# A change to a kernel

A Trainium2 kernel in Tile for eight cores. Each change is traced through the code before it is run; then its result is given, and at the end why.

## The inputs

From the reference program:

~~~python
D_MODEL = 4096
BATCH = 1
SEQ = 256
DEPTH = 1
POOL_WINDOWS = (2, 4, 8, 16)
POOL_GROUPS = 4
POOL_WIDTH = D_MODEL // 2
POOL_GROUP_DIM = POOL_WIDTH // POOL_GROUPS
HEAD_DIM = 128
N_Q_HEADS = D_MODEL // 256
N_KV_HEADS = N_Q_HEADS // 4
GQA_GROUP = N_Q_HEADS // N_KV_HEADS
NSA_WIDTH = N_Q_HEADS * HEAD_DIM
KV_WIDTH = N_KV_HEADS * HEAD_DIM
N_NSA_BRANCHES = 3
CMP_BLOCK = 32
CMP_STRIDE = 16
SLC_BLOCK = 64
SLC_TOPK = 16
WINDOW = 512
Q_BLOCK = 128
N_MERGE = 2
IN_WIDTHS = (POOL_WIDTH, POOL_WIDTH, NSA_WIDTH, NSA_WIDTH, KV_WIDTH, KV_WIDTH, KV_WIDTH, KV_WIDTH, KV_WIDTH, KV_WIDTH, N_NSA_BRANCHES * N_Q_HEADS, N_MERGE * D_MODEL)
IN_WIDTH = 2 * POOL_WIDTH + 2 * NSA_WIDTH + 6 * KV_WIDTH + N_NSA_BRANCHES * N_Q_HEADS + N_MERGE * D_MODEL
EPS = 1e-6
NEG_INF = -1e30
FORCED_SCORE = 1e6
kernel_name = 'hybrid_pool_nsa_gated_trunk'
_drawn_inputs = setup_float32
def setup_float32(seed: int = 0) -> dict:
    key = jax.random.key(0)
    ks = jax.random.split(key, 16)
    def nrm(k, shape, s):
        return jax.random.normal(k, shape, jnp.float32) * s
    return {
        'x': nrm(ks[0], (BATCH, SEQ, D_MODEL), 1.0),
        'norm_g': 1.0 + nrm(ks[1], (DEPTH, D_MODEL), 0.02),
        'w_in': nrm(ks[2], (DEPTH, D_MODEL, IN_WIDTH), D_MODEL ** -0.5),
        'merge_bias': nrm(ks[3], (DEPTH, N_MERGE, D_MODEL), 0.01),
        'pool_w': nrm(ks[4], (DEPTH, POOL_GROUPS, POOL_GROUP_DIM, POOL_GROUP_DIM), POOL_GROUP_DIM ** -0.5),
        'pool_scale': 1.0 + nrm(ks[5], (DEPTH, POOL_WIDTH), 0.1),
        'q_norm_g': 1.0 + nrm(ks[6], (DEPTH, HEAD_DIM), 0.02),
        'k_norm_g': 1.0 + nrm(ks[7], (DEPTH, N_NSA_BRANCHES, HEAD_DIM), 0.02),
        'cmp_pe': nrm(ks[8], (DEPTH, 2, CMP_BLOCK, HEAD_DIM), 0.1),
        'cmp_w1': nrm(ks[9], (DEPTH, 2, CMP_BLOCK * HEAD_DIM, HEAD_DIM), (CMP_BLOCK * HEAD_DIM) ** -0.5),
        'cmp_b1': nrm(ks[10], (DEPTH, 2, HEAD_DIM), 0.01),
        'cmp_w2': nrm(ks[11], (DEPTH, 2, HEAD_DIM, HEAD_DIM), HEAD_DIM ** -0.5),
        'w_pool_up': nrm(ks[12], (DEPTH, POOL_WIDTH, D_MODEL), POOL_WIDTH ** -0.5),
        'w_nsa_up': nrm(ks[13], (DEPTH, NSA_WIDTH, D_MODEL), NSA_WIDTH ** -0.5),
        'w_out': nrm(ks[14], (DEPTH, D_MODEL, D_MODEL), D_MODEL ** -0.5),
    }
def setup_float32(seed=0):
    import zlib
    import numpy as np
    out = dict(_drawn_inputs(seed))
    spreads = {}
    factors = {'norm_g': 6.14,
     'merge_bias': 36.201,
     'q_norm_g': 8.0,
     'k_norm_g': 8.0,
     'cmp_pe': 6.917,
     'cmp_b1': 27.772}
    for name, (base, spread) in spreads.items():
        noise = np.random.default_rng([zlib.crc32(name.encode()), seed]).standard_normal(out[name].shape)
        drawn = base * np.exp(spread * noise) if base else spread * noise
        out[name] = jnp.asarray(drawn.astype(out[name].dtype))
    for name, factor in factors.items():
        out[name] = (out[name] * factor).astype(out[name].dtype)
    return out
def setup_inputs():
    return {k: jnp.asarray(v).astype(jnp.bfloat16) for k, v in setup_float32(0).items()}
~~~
────
» **What you need to do**
Up to and including the line with "GQA_GROUP = N_Q_HEADS // N_KV_HEADS", please return the records exactly, beginning from their first line.

» **Result**
# A change to a kernel

A Trainium2 kernel in Tile for eight cores. Each change is traced through the code before it is run; then its result is given, and at the end why.

## The inputs

From the reference program:

~~~python
D_MODEL = 4096
BATCH = 1
SEQ = 256
DEPTH = 1
POOL_WINDOWS = (2, 4, 8, 16)
POOL_GROUPS = 4
POOL_WIDTH = D_MODEL // 2
POOL_GROUP_DIM = POOL_WIDTH // POOL_GROUPS
HEAD_DIM = 128
N_Q_HEADS = D_MODEL // 256
N_KV_HEADS = N_Q_HEADS // 4
GQA_GROUP = N_Q_HEADS // N_KV_HEADS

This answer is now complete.